--- MATERIAL SUPPLIED ---
=== Section Start ===

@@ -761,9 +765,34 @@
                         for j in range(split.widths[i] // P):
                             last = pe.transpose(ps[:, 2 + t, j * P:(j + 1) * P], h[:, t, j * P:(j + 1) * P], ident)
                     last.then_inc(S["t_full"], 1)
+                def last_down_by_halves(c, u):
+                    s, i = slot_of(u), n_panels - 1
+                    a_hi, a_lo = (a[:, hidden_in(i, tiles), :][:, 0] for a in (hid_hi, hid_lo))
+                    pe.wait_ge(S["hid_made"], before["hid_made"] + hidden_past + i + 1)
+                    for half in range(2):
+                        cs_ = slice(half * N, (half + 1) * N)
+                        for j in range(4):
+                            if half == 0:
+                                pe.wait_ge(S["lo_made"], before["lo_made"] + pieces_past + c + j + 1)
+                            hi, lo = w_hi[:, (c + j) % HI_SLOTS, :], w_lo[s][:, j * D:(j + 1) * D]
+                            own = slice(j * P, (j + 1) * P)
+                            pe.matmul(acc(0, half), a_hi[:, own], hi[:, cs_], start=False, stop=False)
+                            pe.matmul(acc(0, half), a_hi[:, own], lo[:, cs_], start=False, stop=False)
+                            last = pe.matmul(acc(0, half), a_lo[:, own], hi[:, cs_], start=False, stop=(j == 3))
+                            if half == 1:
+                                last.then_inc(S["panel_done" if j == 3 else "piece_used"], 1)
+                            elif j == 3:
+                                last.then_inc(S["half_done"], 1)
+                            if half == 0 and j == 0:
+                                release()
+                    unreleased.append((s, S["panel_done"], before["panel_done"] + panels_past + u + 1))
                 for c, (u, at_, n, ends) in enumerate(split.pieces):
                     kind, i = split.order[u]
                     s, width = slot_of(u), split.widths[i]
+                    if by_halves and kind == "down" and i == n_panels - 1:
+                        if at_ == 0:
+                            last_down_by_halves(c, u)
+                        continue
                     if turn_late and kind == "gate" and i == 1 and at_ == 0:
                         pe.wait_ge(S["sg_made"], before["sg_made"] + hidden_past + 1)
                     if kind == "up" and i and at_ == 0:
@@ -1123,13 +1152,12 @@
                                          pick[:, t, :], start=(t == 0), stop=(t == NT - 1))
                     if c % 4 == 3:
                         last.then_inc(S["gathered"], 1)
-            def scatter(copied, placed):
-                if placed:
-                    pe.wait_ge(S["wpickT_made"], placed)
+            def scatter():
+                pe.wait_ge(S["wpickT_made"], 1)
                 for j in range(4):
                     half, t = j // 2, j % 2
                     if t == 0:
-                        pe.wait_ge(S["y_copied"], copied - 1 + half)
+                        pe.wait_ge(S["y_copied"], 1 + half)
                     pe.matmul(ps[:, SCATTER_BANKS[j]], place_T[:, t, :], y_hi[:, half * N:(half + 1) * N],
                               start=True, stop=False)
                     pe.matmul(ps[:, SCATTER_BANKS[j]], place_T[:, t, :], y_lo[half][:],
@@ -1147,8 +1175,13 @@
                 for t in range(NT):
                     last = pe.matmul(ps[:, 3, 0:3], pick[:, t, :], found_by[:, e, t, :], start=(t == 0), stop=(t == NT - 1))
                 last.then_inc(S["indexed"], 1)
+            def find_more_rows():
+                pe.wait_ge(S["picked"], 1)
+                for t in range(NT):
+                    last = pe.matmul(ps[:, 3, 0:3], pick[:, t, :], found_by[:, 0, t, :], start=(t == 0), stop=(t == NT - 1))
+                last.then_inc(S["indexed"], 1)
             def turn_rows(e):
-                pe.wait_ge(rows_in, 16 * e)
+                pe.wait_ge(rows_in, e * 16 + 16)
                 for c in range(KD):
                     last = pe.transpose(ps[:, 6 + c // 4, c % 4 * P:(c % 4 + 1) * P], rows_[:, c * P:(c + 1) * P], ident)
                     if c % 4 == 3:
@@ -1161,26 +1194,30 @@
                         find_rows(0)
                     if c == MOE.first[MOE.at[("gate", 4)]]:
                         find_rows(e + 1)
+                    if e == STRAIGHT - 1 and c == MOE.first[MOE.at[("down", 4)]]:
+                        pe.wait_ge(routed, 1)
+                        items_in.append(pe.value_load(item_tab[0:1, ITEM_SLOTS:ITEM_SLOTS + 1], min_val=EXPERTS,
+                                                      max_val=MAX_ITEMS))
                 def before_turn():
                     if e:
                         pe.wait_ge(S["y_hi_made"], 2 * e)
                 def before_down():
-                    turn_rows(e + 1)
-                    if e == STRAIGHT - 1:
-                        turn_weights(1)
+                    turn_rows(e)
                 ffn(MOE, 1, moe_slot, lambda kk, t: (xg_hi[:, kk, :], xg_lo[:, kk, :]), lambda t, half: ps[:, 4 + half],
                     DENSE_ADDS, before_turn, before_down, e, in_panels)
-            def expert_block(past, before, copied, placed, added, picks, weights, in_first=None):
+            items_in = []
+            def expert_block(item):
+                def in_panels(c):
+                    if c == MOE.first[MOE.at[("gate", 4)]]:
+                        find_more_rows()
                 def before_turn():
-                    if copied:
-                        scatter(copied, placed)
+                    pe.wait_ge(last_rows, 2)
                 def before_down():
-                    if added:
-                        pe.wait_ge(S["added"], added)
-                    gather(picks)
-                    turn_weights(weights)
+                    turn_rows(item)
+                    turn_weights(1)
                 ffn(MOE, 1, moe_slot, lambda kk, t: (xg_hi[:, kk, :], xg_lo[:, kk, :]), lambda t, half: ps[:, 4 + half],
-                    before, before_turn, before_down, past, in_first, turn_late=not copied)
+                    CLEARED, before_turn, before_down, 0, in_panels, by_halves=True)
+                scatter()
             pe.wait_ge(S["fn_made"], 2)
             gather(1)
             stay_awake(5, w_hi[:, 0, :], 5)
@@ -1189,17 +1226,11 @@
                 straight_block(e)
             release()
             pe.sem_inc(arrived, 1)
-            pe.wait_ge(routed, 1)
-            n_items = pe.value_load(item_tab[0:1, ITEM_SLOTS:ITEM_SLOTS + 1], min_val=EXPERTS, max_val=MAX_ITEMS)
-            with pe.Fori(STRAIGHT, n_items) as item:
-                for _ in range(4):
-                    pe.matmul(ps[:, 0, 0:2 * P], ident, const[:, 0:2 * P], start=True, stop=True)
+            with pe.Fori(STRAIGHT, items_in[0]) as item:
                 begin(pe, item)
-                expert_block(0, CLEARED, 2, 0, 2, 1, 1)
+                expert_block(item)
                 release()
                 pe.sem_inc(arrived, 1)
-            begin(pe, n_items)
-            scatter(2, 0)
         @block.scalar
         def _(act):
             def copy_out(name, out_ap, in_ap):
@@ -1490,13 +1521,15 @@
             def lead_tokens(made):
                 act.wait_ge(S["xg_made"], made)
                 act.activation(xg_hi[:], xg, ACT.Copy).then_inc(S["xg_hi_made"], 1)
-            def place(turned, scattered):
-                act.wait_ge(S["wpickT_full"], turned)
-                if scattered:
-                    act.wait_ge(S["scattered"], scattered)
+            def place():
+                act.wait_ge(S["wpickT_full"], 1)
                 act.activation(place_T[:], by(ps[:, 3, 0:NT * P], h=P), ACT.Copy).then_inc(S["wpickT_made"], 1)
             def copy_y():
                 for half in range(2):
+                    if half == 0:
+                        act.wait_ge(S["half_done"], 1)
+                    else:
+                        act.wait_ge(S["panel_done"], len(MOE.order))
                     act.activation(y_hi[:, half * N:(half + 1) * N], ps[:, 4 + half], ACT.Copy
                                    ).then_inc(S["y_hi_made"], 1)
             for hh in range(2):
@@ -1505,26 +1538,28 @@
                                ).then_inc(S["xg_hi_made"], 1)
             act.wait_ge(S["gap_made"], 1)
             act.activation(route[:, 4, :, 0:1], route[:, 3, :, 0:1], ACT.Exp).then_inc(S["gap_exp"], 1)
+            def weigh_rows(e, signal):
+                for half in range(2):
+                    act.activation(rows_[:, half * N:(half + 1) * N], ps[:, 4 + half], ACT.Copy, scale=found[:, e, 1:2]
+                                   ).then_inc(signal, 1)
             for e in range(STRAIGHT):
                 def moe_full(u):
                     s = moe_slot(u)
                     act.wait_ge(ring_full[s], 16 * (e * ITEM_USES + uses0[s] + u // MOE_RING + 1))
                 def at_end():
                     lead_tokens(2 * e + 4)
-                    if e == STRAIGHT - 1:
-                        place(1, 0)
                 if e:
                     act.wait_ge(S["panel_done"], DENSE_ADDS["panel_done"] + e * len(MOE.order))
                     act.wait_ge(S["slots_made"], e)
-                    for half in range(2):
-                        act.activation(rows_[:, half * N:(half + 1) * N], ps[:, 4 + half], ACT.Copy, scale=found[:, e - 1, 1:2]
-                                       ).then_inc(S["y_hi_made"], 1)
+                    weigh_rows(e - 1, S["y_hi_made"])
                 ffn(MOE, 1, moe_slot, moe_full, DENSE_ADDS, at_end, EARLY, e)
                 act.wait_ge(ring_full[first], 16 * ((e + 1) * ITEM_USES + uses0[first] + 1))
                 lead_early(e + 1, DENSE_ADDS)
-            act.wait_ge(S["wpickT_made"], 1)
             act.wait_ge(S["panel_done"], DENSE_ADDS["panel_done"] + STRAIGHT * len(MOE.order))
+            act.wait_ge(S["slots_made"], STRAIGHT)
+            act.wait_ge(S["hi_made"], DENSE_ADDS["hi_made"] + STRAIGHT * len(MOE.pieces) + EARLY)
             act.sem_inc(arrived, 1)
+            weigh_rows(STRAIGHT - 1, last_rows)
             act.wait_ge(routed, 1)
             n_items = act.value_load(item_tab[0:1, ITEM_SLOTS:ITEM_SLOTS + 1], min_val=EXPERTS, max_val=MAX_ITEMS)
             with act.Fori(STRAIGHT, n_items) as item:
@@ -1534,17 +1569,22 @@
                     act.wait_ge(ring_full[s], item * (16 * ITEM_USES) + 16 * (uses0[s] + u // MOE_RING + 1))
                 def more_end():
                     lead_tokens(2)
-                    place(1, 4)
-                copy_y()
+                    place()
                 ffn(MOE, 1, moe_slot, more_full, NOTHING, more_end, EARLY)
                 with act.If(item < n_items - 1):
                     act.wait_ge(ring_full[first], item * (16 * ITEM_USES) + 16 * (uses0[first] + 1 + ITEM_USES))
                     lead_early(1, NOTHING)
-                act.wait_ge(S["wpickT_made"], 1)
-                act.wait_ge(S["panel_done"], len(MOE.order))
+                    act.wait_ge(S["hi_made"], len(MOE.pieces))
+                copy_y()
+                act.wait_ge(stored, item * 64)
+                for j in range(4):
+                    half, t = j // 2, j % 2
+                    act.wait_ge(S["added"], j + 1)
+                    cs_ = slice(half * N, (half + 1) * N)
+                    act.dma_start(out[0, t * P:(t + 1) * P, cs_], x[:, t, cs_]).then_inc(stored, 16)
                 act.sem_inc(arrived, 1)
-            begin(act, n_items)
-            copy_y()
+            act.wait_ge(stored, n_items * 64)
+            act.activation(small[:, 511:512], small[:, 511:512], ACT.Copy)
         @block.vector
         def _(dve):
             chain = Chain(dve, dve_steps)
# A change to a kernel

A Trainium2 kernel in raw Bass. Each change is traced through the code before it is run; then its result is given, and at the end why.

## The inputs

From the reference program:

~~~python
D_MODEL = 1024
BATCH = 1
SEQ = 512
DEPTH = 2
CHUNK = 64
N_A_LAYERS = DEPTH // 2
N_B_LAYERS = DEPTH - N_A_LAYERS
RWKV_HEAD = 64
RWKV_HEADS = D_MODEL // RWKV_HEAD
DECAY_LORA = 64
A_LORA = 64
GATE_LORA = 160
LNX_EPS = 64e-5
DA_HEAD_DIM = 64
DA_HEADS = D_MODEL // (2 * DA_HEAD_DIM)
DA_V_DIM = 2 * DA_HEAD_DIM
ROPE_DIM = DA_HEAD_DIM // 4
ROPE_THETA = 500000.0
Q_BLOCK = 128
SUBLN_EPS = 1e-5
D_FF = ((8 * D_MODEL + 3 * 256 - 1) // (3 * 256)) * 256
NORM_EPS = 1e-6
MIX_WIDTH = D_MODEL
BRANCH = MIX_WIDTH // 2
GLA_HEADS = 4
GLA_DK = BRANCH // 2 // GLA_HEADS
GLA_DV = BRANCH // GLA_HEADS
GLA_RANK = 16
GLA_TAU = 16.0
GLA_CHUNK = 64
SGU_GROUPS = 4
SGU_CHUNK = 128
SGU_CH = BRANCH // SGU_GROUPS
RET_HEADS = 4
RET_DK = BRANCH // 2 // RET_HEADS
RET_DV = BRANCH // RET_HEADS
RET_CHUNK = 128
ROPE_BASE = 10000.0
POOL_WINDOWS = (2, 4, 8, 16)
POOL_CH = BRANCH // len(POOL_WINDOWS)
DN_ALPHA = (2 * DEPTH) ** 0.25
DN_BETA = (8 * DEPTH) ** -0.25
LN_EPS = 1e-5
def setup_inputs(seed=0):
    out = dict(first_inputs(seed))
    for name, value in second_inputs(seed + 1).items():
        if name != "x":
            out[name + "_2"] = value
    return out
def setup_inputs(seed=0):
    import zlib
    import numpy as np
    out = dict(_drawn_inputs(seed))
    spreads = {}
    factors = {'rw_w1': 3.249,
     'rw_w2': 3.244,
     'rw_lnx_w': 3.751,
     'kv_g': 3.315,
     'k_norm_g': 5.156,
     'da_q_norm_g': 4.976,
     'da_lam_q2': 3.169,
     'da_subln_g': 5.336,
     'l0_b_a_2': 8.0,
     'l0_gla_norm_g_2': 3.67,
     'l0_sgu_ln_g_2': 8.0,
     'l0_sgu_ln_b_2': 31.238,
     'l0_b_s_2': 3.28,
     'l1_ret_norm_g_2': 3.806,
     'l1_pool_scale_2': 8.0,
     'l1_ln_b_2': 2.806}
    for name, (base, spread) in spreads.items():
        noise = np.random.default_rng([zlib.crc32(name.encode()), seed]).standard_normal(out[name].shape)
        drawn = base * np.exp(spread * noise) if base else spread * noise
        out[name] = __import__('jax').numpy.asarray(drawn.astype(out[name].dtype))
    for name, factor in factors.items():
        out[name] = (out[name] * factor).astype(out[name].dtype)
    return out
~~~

=== Section End ===

Look above for the line with "MIX_WIDTH = D_MODEL" and the line with "RET_DV = BRANCH // RET_HEADS", and reproduce exactly those two lines plus every line between, nothing more.

MIX_WIDTH = D_MODEL
BRANCH = MIX_WIDTH // 2
GLA_HEADS = 4
GLA_DK = BRANCH // 2 // GLA_HEADS
GLA_DV = BRANCH // GLA_HEADS
GLA_RANK = 16
GLA_TAU = 16.0
GLA_CHUNK = 64
SGU_GROUPS = 4
SGU_CHUNK = 128
SGU_CH = BRANCH // SGU_GROUPS
RET_HEADS = 4
RET_DK = BRANCH // 2 // RET_HEADS
RET_DV = BRANCH // RET_HEADS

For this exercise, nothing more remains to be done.